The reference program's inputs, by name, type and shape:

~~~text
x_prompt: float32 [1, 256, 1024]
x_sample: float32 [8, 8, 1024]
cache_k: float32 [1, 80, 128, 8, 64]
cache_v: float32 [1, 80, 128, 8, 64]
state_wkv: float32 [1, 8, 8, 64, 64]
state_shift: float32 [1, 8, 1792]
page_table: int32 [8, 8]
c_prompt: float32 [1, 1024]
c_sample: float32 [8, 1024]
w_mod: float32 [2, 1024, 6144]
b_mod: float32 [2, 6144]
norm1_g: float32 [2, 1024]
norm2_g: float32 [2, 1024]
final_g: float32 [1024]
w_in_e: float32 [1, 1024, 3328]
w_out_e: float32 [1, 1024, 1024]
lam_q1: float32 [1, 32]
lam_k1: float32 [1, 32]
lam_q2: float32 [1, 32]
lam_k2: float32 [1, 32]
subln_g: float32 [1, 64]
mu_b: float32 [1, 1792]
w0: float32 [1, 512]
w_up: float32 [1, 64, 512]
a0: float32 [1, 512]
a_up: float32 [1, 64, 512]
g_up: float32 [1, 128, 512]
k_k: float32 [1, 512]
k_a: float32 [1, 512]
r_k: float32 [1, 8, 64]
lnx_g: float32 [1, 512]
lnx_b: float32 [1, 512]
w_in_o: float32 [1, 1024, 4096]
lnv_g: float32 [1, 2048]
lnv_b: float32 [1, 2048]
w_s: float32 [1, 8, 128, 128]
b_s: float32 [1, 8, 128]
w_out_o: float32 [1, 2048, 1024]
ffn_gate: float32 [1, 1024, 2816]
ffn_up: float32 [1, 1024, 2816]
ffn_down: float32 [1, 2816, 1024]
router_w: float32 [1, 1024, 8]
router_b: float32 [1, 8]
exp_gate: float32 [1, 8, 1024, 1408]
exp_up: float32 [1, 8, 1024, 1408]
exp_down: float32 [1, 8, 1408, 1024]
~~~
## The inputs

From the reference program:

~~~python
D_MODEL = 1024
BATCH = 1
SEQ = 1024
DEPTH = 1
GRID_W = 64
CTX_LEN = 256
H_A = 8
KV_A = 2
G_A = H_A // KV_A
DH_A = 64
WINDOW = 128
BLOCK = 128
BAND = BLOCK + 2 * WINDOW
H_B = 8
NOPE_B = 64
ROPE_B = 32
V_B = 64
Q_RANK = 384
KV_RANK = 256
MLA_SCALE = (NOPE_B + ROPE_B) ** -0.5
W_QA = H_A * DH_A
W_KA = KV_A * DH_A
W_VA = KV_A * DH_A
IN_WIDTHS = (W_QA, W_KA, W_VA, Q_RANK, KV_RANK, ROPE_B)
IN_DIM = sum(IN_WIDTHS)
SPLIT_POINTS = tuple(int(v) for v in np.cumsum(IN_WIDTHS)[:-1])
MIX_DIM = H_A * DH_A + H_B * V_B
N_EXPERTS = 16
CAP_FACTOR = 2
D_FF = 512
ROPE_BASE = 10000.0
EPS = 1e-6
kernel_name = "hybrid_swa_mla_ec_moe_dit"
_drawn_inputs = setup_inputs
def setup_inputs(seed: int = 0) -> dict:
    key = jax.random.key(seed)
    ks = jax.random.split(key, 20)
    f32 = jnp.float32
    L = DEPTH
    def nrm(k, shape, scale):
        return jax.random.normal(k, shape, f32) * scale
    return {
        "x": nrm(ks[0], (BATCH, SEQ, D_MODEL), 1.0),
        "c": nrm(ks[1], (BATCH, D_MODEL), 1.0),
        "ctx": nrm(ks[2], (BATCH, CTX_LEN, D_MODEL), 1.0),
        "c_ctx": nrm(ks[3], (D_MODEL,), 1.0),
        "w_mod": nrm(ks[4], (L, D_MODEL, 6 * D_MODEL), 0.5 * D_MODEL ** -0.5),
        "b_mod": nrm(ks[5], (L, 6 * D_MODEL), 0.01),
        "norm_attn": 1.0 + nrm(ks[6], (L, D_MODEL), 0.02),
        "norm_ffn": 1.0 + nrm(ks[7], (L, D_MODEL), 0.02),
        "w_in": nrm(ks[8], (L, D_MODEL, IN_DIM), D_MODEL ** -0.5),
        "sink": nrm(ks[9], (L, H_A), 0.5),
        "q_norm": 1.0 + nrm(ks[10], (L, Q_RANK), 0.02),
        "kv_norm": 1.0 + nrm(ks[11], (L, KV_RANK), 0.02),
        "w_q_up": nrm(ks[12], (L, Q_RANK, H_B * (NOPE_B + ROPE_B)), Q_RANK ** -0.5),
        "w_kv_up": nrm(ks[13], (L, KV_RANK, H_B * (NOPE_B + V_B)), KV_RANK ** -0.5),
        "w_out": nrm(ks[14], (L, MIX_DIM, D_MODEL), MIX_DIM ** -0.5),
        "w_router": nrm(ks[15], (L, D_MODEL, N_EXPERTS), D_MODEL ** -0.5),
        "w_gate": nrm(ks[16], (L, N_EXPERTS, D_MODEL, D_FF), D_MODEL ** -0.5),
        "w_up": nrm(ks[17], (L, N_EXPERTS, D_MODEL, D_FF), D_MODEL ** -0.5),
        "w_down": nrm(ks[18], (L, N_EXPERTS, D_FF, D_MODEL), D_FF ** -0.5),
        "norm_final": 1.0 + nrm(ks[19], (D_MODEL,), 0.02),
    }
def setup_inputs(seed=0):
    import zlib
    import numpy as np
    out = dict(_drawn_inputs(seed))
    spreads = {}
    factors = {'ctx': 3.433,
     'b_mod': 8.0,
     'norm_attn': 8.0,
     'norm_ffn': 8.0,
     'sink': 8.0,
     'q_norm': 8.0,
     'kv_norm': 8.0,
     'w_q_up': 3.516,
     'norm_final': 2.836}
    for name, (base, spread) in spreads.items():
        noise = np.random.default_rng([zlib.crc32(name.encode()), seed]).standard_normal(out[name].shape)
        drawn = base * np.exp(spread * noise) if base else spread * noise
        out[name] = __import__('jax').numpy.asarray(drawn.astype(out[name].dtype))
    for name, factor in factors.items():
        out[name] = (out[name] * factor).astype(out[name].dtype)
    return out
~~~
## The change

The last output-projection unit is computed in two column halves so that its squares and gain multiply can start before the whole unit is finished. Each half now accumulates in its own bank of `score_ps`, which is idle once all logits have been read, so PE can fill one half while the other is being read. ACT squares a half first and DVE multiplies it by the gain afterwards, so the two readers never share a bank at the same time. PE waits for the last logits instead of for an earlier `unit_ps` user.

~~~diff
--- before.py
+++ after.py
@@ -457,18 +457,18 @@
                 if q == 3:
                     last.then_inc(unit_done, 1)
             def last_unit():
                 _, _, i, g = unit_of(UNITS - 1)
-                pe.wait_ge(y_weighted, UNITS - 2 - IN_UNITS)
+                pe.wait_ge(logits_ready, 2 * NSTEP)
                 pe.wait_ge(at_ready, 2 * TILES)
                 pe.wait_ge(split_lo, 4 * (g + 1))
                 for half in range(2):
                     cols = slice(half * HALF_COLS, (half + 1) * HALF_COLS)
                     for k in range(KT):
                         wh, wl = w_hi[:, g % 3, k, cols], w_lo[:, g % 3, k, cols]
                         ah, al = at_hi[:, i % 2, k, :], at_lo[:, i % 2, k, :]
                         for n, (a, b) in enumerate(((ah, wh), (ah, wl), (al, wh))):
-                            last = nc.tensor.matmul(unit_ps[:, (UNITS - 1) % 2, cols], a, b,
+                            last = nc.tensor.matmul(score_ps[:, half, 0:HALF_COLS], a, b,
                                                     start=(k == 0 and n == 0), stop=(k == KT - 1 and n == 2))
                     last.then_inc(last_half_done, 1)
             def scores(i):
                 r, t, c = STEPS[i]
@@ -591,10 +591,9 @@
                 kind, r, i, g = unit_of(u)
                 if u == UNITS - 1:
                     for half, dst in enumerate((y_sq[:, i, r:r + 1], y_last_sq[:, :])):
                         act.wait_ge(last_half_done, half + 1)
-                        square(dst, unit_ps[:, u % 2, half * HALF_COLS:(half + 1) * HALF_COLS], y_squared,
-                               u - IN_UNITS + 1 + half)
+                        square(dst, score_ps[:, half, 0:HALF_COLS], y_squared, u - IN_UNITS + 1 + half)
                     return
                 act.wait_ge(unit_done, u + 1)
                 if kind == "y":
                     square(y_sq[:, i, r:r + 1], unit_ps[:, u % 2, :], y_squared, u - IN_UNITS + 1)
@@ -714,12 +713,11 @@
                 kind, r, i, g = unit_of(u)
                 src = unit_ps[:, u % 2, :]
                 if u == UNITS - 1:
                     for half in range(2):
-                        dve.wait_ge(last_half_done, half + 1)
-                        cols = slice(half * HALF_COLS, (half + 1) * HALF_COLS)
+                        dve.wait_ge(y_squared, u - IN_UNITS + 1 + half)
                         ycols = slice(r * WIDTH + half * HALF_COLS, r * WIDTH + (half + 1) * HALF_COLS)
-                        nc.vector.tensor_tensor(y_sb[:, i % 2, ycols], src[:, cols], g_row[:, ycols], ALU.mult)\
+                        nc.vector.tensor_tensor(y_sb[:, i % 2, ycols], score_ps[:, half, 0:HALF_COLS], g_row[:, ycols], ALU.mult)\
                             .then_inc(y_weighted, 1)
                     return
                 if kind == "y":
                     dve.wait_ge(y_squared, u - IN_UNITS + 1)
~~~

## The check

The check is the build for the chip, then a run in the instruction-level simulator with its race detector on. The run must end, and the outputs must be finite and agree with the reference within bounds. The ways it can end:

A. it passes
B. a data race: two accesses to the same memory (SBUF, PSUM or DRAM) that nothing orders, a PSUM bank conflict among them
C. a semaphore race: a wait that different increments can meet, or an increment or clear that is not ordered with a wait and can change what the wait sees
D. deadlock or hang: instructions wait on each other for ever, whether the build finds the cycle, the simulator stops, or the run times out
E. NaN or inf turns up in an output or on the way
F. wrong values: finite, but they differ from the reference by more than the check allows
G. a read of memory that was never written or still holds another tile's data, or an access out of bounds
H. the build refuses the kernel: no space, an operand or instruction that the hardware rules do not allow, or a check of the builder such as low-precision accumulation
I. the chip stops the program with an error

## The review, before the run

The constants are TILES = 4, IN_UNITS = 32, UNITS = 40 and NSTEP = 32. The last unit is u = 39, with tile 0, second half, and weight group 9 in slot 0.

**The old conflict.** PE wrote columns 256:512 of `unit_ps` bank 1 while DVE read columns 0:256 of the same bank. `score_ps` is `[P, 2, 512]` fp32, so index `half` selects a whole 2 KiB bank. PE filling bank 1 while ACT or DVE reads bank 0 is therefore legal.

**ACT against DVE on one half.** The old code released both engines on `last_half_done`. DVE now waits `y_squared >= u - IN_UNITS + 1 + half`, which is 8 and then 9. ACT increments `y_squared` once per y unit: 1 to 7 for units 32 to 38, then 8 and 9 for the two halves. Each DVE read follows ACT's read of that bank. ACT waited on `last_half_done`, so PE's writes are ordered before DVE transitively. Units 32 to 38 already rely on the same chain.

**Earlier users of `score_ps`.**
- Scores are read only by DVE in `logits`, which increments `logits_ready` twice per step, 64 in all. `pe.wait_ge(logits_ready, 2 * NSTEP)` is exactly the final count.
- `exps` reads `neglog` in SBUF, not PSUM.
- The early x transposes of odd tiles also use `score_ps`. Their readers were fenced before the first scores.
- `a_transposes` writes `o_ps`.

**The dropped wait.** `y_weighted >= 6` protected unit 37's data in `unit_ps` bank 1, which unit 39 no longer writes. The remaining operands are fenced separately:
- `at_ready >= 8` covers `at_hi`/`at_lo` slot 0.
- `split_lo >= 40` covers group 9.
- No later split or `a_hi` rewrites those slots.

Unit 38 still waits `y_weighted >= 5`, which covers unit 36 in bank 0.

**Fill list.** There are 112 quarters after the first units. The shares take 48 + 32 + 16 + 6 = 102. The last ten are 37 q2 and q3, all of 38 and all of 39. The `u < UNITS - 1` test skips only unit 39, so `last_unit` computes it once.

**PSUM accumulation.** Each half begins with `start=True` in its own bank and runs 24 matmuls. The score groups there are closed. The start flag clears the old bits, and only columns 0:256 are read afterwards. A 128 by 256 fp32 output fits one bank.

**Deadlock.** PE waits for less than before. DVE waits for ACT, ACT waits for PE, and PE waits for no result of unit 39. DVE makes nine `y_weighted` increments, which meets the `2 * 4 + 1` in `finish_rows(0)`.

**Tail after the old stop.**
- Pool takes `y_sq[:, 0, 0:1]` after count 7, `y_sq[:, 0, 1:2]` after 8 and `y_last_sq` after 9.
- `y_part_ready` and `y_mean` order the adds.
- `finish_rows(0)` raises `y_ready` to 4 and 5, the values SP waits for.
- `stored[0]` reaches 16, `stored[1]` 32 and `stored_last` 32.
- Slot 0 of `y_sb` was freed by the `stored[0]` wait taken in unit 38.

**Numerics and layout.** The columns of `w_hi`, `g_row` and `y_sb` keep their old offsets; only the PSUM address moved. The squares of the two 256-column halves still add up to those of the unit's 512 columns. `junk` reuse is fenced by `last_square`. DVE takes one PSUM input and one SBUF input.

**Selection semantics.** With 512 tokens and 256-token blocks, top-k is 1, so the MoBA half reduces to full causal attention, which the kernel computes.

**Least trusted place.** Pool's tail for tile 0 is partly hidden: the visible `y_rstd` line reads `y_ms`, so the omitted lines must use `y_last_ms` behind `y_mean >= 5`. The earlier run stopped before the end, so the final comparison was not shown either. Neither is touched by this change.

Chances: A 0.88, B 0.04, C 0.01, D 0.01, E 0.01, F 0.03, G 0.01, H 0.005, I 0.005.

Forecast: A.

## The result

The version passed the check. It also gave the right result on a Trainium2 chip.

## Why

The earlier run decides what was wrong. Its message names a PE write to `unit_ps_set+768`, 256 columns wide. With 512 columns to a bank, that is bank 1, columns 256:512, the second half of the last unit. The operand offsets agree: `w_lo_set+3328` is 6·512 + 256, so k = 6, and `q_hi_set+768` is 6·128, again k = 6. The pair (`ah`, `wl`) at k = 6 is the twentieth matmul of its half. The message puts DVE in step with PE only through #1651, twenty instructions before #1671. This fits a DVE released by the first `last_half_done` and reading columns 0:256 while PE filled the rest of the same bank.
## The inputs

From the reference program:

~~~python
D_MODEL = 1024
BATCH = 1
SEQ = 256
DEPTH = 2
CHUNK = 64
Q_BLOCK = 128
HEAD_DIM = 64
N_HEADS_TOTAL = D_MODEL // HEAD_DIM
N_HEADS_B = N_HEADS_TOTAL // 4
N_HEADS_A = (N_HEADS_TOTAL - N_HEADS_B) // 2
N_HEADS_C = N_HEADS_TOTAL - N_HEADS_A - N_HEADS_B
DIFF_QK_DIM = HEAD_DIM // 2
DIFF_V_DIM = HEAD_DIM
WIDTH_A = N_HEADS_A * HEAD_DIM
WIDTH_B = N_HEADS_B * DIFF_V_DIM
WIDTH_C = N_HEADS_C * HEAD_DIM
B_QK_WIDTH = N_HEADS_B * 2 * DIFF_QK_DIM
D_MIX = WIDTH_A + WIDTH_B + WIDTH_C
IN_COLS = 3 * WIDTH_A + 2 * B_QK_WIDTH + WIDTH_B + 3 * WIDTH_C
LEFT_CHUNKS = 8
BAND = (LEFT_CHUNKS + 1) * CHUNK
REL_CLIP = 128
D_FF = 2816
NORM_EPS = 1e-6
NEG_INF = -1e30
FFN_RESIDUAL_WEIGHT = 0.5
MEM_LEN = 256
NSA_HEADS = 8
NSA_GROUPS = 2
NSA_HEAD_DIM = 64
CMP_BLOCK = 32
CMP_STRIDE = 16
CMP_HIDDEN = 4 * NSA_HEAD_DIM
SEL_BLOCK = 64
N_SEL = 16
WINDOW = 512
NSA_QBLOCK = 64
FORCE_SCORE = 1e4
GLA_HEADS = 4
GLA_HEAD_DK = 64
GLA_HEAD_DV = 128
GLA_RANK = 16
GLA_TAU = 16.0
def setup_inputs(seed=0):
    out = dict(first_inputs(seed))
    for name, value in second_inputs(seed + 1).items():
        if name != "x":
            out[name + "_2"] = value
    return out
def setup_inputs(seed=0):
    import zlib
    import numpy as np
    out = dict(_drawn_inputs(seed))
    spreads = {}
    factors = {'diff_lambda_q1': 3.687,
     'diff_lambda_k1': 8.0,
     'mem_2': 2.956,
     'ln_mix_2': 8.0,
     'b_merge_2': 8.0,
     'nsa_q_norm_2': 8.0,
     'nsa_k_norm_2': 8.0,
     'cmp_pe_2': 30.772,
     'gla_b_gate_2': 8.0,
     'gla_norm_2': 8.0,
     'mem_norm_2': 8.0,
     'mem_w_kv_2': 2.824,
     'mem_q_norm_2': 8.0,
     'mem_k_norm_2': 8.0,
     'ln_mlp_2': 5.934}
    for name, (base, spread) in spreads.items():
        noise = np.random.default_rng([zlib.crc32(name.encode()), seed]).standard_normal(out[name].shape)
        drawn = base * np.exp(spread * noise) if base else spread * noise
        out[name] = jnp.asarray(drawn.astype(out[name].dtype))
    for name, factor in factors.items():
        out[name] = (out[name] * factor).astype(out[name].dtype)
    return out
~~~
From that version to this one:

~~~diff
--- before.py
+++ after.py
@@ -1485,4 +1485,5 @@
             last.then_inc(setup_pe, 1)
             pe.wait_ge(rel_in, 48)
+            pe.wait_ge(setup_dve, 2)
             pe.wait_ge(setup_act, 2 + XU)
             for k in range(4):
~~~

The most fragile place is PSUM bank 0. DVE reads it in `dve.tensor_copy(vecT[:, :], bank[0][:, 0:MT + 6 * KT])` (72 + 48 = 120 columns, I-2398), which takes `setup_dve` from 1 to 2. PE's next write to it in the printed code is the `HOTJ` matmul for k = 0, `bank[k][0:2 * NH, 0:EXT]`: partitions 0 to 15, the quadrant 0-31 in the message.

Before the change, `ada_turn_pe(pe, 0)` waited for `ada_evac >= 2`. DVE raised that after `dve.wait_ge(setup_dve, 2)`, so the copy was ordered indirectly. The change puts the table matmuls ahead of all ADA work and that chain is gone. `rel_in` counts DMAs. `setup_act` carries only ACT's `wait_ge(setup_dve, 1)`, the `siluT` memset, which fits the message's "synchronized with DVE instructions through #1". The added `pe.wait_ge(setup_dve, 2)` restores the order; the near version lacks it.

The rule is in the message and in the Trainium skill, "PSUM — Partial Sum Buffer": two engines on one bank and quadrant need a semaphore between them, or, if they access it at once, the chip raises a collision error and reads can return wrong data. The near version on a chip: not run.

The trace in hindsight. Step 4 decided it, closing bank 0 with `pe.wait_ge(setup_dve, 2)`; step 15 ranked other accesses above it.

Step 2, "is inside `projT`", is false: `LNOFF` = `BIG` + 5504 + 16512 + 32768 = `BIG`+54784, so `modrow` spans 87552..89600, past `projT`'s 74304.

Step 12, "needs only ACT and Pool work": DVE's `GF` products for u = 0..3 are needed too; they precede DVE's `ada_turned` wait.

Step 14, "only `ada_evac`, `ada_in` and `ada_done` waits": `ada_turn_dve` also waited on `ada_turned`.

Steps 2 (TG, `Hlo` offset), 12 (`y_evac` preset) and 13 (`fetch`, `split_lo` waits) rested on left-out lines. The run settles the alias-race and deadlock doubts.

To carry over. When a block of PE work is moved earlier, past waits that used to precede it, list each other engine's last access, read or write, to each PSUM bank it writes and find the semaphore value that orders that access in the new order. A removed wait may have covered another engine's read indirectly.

WHAT TO PRODUCE:
Look over the records above, and wherever a line contains the string "dtype", copy that line.

RESPONSE:
        out[name] = __import__('jax').numpy.asarray(drawn.astype(out[name].dtype))
        out[name] = (out[name] * factor).astype(out[name].dtype)
        out[name] = jnp.asarray(drawn.astype(out[name].dtype))
        out[name] = (out[name] * factor).astype(out[name].dtype)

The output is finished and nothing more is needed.